**WORK INSTRUCTIONS:** Wherever the word "bitcast" occurs in the listing below, copy that whole line.

**THE INPUT:**
>>>
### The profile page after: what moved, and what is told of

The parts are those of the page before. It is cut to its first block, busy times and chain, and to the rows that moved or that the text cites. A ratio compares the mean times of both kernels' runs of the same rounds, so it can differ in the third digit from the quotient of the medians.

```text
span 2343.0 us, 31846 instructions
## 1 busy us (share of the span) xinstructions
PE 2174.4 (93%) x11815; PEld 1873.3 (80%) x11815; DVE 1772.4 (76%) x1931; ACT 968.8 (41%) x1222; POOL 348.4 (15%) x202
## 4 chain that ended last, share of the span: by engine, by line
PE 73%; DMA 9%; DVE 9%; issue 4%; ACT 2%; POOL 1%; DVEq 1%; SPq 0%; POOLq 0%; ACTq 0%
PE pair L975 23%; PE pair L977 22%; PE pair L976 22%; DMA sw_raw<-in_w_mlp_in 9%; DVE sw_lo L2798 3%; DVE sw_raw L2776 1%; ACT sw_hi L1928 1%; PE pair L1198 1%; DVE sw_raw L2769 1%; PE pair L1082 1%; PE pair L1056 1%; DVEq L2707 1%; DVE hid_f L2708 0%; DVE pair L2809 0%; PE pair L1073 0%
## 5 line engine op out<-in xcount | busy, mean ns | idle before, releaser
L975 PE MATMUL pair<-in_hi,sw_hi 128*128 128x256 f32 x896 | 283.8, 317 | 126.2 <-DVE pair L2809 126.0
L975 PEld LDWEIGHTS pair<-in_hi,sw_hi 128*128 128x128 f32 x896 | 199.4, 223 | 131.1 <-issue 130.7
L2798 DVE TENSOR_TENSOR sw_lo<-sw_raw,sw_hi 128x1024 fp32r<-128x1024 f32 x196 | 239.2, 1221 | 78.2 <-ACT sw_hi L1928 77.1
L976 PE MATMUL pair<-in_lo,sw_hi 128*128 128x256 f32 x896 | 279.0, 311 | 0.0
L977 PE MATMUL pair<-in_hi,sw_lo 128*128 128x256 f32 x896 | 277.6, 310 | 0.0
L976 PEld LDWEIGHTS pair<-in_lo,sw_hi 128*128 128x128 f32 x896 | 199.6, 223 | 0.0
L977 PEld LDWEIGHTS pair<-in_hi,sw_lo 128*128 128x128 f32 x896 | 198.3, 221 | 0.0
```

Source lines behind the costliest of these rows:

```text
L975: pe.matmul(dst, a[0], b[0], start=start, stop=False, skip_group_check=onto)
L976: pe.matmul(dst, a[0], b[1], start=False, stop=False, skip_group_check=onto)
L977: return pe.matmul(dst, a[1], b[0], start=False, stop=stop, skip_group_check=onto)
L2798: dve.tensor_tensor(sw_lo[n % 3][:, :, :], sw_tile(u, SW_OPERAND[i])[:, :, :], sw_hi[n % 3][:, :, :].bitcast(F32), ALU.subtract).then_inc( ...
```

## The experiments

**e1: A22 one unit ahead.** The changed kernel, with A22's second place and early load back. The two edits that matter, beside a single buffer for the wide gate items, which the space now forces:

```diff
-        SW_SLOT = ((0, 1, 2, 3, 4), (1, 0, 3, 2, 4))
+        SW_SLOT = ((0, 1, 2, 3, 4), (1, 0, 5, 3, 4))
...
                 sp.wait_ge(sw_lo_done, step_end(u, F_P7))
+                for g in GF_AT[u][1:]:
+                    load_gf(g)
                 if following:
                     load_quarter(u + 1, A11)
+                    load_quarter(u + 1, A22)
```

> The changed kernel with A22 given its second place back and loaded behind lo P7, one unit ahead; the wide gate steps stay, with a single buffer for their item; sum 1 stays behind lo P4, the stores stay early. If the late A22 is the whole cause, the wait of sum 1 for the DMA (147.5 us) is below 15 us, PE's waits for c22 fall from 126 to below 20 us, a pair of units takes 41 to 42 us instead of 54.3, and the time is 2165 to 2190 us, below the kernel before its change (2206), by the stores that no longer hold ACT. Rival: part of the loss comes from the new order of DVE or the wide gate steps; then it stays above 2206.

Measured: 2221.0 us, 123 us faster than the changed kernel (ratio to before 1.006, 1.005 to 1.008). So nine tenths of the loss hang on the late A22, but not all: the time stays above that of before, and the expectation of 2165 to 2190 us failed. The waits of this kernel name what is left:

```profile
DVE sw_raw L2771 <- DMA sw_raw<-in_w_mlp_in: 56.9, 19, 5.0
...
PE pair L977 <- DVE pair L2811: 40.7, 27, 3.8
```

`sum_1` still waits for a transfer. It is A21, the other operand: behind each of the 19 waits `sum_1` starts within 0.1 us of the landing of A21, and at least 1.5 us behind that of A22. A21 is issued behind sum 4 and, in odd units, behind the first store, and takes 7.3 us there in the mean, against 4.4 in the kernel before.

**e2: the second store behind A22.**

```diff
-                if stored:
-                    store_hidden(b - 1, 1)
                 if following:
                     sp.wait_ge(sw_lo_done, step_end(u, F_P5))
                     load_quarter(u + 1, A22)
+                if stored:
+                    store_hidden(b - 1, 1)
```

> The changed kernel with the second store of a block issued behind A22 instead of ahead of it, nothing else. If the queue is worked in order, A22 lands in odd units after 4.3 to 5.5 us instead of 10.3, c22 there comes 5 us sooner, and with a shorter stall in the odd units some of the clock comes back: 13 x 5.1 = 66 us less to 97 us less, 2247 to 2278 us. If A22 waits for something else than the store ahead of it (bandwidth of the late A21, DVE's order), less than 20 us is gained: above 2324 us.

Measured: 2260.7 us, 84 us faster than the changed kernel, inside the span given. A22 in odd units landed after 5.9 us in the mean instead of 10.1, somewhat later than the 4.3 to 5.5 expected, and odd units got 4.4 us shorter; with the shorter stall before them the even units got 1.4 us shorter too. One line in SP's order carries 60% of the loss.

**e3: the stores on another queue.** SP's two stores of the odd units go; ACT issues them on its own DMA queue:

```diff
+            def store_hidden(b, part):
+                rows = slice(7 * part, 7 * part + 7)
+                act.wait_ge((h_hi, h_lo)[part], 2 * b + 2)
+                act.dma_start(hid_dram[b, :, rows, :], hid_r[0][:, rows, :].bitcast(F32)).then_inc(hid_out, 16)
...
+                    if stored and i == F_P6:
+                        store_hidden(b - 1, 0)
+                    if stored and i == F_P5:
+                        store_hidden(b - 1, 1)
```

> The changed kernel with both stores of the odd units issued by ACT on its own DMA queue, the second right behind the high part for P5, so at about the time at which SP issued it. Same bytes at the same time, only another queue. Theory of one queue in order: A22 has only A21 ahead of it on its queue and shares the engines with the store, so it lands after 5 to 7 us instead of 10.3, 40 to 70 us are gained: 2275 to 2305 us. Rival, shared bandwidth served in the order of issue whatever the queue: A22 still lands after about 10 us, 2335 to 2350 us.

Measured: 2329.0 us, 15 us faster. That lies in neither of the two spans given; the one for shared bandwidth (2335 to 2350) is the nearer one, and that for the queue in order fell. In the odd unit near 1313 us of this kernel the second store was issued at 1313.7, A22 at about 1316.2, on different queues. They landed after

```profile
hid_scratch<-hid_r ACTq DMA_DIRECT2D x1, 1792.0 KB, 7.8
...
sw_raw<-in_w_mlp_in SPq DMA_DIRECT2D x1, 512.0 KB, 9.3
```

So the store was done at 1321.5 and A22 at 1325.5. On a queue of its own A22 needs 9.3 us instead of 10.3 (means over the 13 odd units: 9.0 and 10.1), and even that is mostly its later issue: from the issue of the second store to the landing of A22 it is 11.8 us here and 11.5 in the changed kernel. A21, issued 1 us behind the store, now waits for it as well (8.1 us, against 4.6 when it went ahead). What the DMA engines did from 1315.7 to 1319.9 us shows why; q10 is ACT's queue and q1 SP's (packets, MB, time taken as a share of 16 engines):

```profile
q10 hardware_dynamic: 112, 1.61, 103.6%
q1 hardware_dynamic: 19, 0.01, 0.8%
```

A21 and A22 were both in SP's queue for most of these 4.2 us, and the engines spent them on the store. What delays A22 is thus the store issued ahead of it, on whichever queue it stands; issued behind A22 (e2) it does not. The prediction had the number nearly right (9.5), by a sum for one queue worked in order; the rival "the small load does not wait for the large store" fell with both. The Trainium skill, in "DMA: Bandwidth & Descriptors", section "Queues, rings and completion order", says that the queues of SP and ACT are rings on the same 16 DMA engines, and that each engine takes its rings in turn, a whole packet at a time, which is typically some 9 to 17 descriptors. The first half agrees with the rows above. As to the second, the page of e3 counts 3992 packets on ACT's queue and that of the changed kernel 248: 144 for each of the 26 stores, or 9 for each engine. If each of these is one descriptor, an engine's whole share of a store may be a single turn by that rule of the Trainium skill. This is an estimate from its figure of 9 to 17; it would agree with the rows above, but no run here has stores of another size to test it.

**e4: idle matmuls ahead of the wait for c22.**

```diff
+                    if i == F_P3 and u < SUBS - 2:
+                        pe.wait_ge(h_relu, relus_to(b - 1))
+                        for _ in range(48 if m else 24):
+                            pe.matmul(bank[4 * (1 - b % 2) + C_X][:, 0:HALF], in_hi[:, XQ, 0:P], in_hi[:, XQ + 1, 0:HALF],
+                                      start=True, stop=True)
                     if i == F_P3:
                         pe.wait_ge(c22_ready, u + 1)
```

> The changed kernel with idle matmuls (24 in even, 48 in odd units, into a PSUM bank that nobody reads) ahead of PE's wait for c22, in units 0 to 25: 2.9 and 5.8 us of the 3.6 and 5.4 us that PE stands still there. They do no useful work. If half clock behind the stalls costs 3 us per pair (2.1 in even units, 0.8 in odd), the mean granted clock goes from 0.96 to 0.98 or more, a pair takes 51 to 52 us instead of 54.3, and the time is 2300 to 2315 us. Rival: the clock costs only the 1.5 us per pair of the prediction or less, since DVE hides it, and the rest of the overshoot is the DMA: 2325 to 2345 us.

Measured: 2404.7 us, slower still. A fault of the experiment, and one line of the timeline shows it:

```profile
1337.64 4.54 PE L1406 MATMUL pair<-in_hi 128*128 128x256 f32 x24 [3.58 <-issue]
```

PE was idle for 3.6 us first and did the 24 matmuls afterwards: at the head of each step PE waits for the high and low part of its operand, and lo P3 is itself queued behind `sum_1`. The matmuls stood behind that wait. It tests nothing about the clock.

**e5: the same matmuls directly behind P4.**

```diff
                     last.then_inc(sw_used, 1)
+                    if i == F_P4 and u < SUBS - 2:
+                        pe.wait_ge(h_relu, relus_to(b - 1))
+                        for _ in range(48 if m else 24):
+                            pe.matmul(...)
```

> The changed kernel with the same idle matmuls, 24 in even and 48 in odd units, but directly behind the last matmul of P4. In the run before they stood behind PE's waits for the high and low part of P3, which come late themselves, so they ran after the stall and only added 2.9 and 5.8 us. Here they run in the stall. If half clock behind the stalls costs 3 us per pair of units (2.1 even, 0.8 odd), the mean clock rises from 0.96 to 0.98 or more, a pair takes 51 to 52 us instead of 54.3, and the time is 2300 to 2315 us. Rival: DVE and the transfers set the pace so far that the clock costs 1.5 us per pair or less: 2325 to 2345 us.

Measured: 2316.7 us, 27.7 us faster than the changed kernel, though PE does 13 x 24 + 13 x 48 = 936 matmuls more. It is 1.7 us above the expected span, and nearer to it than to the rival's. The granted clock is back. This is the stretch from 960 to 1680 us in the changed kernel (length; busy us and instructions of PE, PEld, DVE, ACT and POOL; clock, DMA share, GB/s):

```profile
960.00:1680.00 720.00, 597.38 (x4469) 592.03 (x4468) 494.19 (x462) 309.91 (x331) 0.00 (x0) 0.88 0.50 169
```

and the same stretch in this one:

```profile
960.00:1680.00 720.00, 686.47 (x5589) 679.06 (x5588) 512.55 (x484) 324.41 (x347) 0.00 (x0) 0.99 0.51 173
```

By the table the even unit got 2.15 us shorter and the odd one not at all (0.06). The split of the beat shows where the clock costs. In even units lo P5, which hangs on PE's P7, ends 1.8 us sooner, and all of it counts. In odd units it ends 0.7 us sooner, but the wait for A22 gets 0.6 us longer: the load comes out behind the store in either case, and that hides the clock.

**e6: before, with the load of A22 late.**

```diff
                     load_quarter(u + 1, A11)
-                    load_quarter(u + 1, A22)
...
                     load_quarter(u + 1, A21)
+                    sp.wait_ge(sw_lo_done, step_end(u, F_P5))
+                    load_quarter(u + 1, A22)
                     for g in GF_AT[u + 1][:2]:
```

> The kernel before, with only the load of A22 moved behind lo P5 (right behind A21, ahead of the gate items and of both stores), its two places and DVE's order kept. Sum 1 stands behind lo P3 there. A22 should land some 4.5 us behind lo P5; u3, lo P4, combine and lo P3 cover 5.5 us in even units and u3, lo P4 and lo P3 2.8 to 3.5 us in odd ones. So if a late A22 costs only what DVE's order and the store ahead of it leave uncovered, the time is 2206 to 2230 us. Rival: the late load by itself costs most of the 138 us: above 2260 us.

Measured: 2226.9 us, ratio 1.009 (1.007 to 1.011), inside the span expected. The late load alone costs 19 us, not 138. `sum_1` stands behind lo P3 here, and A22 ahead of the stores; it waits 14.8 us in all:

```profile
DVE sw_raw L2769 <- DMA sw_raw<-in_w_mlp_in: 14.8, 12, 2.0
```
<<<
**TASK RESPONSE:**
L2798: dve.tensor_tensor(sw_lo[n % 3][:, :, :], sw_tile(u, SW_OPERAND[i])[:, :, :], sw_hi[n % 3][:, :, :].bitcast(F32), ALU.subtract).then_inc( ...
+                act.dma_start(hid_dram[b, :, rows, :], hid_r[0][:, rows, :].bitcast(F32)).then_inc(hid_out, 16)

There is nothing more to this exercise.